(Stored records)
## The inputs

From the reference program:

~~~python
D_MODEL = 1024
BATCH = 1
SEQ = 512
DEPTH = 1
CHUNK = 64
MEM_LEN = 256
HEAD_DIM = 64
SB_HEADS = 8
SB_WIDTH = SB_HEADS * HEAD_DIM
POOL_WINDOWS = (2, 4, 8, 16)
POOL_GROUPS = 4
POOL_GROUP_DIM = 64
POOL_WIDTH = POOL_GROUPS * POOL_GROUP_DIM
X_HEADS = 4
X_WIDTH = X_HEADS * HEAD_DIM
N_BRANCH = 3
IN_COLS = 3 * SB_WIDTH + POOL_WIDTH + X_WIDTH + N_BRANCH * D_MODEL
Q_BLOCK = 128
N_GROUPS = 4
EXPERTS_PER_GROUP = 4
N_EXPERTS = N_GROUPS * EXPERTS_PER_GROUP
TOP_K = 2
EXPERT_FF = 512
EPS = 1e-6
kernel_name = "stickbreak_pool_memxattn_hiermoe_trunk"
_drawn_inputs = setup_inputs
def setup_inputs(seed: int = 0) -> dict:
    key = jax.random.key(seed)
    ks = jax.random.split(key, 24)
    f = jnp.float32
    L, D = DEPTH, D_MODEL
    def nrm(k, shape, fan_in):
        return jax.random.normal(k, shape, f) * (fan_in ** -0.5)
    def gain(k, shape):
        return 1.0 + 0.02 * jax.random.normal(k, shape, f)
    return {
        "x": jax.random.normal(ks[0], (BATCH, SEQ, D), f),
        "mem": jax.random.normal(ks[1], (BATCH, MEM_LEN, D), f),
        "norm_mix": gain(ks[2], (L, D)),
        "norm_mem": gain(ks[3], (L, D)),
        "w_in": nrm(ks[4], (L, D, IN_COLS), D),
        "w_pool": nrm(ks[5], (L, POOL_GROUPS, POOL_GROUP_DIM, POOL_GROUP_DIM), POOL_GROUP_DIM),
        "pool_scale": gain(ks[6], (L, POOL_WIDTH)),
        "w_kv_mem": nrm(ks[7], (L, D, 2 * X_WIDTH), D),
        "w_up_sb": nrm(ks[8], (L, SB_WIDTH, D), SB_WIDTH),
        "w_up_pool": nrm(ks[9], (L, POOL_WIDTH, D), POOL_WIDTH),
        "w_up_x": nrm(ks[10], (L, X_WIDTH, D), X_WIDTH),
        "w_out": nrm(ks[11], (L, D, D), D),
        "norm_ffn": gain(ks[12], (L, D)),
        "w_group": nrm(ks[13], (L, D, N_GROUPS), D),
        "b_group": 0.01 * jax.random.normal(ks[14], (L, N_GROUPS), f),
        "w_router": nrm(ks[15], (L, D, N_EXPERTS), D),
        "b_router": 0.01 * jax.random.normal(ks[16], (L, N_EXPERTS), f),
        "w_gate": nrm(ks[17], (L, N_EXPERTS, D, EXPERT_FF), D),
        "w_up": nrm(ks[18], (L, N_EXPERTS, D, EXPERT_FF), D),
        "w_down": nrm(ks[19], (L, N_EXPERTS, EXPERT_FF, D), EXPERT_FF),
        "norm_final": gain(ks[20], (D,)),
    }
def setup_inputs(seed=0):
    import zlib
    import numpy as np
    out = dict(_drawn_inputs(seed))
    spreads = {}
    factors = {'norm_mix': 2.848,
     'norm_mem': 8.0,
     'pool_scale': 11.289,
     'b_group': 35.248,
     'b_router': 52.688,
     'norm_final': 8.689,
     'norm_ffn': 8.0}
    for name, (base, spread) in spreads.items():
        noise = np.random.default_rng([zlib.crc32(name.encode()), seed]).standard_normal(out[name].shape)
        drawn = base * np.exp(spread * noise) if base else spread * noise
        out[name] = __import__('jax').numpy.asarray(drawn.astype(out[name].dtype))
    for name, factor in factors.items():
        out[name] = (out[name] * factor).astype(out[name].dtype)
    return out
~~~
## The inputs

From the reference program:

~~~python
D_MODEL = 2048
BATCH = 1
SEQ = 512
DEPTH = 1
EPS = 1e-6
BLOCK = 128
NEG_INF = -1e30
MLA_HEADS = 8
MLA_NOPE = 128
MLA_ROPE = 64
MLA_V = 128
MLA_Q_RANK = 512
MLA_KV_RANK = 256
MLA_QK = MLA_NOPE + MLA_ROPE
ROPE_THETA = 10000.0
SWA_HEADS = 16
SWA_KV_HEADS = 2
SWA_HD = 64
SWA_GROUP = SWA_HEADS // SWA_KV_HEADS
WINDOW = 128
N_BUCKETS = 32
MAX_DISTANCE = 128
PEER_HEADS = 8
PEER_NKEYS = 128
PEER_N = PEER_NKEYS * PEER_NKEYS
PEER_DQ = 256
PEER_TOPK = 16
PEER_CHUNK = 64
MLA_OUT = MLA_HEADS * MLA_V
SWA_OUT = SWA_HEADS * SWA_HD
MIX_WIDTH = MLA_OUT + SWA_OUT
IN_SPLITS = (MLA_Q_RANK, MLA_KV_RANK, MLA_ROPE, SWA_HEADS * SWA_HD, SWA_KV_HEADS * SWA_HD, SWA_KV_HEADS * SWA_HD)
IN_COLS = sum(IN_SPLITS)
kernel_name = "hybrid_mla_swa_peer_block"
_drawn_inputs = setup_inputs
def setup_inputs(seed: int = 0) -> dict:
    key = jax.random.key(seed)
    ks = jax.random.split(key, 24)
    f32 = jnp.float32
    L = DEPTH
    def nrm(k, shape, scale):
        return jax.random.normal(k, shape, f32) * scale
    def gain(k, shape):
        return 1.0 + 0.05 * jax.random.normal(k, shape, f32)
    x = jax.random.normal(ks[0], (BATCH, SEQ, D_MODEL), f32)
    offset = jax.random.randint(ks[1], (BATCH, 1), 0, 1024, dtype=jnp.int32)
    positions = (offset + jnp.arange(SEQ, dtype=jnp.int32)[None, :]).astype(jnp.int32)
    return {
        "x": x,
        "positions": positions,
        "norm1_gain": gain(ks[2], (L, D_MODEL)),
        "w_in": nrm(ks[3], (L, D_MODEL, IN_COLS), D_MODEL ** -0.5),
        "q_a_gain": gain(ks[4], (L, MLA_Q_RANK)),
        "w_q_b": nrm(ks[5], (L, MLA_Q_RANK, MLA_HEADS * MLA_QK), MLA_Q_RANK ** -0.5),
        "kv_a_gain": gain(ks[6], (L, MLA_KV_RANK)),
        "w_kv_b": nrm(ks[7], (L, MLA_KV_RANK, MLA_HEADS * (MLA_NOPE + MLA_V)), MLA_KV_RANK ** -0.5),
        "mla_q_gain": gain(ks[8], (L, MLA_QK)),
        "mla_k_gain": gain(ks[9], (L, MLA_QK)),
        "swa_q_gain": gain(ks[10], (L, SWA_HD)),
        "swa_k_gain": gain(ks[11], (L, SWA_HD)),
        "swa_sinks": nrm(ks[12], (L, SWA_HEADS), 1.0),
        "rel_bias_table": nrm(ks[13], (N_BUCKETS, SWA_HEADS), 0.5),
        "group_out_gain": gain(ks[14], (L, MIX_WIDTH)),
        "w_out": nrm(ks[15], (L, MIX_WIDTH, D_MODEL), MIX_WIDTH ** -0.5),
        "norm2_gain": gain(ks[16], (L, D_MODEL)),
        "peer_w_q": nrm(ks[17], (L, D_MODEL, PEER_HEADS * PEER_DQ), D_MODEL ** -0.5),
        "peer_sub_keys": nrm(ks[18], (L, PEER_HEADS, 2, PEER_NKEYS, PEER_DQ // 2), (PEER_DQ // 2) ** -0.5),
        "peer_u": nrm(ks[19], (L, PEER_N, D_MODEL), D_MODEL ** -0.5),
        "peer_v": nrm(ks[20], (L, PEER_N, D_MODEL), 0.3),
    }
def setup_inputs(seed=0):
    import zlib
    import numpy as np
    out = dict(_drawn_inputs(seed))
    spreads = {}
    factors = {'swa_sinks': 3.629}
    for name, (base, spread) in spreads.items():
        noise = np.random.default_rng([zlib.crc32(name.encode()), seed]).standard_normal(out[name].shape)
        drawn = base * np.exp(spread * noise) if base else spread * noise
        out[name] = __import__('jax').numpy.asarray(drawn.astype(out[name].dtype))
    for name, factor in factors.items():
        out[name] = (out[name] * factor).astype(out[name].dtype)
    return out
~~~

* **Exercise requirements**
Will you return exactly the lines above from the one with "SWA_GROUP = SWA_HEADS // SWA_KV_HEADS" down to the one with "x = jax.random.normal(ks[0], (BATCH, SEQ, D_MODEL), f32)", counting both as part of the range?

* **Written response**
SWA_GROUP = SWA_HEADS // SWA_KV_HEADS
WINDOW = 128
N_BUCKETS = 32
MAX_DISTANCE = 128
PEER_HEADS = 8
PEER_NKEYS = 128
PEER_N = PEER_NKEYS * PEER_NKEYS
PEER_DQ = 256
PEER_TOPK = 16
PEER_CHUNK = 64
MLA_OUT = MLA_HEADS * MLA_V
SWA_OUT = SWA_HEADS * SWA_HD
MIX_WIDTH = MLA_OUT + SWA_OUT
IN_SPLITS = (MLA_Q_RANK, MLA_KV_RANK, MLA_ROPE, SWA_HEADS * SWA_HD, SWA_KV_HEADS * SWA_HD, SWA_KV_HEADS * SWA_HD)
IN_COLS = sum(IN_SPLITS)
kernel_name = "hybrid_mla_swa_peer_block"
_drawn_inputs = setup_inputs
def setup_inputs(seed: int = 0) -> dict:
    key = jax.random.key(seed)
    ks = jax.random.split(key, 24)
    f32 = jnp.float32
    L = DEPTH
    def nrm(k, shape, scale):
        return jax.random.normal(k, shape, f32) * scale
    def gain(k, shape):
        return 1.0 + 0.05 * jax.random.normal(k, shape, f32)
    x = jax.random.normal(ks[0], (BATCH, SEQ, D_MODEL), f32)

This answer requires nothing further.